What you have to do: Go through the lines below. Copy those with "last".

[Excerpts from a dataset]
####
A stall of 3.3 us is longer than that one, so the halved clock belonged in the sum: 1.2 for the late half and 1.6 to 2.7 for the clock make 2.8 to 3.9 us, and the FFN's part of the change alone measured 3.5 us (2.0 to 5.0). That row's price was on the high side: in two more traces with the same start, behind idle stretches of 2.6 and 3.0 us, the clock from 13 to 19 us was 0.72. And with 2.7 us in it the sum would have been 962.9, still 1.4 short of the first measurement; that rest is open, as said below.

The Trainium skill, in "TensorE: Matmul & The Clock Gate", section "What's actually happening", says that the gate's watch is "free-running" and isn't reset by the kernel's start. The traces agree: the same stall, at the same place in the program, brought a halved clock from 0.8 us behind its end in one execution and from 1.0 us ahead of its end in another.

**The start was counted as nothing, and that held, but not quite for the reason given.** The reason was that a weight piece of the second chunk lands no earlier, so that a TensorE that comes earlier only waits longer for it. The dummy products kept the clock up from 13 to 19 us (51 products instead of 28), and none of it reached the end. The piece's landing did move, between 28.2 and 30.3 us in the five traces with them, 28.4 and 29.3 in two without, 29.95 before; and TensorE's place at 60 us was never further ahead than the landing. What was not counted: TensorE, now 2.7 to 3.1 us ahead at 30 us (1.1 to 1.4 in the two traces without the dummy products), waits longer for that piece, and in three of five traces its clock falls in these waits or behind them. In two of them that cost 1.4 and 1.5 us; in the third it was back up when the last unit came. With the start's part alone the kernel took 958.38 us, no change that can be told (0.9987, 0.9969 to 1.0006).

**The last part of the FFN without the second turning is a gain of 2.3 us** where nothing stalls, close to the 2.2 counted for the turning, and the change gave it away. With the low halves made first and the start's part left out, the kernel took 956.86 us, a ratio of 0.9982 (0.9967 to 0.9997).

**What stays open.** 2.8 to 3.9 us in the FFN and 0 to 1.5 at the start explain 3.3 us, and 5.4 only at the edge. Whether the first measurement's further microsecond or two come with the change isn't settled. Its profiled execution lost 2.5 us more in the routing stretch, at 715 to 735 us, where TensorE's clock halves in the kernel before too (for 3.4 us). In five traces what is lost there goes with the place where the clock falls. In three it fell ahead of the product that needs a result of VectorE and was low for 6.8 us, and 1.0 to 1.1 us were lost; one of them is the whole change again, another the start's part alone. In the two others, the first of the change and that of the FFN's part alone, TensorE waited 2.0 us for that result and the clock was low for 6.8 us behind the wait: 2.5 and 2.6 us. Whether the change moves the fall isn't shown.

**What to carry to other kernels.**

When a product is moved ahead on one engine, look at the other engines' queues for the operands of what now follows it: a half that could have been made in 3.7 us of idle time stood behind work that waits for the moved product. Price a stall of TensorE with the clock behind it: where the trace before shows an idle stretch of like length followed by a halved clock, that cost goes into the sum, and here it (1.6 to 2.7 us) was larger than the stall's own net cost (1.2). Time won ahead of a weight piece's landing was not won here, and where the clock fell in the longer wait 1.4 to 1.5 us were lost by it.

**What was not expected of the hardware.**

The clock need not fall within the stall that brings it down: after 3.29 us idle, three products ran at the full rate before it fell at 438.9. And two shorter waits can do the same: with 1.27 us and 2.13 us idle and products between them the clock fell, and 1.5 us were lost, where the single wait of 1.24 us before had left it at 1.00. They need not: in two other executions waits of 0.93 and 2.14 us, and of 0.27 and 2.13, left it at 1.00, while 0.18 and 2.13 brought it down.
####
Task result:
**The start was counted as nothing, and that held, but not quite for the reason given.** The reason was that a weight piece of the second chunk lands no earlier, so that a TensorE that comes earlier only waits longer for it. The dummy products kept the clock up from 13 to 19 us (51 products instead of 28), and none of it reached the end. The piece's landing did move, between 28.2 and 30.3 us in the five traces with them, 28.4 and 29.3 in two without, 29.95 before; and TensorE's place at 60 us was never further ahead than the landing. What was not counted: TensorE, now 2.7 to 3.1 us ahead at 30 us (1.1 to 1.4 in the two traces without the dummy products), waits longer for that piece, and in three of five traces its clock falls in these waits or behind them. In two of them that cost 1.4 and 1.5 us; in the third it was back up when the last unit came. With the start's part alone the kernel took 958.38 us, no change that can be told (0.9987, 0.9969 to 1.0006).
**The last part of the FFN without the second turning is a gain of 2.3 us** where nothing stalls, close to the 2.2 counted for the turning, and the change gave it away. With the low halves made first and the start's part left out, the kernel took 956.86 us, a ratio of 0.9982 (0.9967 to 0.9997).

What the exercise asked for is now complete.